(Source data)
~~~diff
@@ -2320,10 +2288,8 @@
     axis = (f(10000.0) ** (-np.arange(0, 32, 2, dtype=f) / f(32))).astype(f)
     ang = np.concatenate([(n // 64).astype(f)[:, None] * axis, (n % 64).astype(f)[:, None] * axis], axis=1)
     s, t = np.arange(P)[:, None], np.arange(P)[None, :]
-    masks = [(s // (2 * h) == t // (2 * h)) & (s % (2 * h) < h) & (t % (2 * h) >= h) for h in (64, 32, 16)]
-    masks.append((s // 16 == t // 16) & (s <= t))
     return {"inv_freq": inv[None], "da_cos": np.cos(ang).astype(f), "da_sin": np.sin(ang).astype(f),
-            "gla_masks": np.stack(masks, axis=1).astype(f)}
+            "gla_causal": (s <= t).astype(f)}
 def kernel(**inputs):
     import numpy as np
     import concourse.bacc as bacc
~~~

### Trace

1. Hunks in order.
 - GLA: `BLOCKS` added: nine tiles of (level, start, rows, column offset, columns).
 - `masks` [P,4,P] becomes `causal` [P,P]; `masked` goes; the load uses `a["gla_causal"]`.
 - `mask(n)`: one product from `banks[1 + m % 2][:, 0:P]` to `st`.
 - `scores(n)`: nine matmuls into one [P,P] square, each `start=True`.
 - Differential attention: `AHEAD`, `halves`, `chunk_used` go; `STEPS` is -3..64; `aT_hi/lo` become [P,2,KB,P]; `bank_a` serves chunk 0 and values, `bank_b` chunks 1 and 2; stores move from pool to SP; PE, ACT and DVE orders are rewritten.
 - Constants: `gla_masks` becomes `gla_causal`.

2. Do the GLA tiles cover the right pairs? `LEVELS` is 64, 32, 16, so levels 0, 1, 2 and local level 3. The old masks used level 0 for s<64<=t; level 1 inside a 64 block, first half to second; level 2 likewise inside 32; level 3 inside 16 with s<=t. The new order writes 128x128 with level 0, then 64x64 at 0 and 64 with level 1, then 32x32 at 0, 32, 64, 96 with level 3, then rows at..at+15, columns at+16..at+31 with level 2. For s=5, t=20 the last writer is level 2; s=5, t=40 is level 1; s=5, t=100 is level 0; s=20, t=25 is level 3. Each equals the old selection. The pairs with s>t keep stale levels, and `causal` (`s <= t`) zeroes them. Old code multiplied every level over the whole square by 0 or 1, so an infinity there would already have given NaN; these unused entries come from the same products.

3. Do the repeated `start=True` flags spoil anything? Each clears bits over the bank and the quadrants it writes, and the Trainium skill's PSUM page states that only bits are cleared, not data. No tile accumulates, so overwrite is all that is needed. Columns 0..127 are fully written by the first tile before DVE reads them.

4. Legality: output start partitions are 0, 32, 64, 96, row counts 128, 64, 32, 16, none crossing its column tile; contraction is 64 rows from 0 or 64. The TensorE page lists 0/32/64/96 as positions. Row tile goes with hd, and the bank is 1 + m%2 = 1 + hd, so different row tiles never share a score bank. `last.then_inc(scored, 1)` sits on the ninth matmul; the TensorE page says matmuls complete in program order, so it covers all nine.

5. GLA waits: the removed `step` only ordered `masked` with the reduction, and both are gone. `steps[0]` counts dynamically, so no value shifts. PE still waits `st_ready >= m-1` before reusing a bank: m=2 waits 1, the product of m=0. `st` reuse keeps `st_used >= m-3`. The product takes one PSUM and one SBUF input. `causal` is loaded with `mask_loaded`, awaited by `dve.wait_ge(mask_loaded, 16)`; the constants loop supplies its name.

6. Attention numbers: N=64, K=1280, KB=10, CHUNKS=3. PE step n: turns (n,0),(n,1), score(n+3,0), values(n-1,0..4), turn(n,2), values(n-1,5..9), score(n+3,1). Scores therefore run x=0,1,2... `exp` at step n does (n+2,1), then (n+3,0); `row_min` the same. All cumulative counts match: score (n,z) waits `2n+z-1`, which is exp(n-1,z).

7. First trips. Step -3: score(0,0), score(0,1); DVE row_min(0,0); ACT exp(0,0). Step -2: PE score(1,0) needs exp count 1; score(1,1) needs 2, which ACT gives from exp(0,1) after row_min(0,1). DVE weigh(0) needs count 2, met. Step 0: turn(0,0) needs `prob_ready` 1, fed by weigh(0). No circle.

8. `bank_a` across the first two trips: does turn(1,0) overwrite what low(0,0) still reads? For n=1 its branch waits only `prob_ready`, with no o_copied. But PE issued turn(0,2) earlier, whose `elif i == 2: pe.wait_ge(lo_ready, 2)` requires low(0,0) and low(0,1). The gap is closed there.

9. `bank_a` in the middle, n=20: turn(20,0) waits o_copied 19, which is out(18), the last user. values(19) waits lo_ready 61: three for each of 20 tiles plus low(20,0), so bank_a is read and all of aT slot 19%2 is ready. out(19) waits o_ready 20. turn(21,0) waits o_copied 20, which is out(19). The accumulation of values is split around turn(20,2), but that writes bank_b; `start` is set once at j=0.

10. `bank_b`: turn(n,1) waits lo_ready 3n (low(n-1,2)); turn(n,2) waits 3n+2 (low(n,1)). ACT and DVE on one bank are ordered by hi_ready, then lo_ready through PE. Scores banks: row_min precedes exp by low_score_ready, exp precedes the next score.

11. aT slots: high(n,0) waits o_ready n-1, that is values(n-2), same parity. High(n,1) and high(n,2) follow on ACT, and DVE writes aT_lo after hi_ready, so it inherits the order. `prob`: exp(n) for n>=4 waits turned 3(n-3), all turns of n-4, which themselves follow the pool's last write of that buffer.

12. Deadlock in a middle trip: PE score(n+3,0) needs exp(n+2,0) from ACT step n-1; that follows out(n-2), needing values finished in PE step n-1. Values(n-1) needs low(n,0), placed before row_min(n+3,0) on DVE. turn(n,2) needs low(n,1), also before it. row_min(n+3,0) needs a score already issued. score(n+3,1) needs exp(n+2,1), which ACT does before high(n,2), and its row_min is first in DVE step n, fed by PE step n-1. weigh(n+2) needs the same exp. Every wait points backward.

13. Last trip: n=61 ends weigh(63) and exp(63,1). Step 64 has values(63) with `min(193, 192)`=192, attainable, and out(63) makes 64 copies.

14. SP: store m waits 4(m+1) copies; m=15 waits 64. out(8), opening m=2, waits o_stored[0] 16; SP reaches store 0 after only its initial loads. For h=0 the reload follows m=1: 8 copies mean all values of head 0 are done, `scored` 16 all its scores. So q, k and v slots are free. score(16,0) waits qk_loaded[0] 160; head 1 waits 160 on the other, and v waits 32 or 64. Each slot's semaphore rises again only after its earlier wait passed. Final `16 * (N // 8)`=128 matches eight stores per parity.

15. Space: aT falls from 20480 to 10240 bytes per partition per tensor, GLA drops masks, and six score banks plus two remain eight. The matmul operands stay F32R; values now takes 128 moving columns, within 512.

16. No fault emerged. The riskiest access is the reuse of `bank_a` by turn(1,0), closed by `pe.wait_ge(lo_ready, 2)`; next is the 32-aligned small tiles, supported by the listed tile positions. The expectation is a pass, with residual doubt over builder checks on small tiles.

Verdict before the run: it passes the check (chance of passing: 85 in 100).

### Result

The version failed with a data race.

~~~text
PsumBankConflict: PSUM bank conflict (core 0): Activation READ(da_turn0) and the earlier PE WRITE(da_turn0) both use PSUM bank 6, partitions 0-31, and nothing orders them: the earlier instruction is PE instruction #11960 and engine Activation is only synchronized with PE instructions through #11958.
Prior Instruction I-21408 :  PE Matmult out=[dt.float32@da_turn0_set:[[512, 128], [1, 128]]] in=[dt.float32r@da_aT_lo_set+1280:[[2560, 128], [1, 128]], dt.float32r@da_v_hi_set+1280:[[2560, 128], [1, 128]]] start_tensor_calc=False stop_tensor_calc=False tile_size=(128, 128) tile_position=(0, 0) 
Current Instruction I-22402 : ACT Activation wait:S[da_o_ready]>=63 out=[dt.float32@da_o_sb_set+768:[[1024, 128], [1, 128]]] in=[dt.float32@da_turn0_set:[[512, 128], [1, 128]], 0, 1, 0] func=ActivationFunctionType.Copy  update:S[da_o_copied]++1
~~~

Exercise goal: Check the records above line by line and tally those holding the string "becomes". Answer with the number only.

Result for this task: 2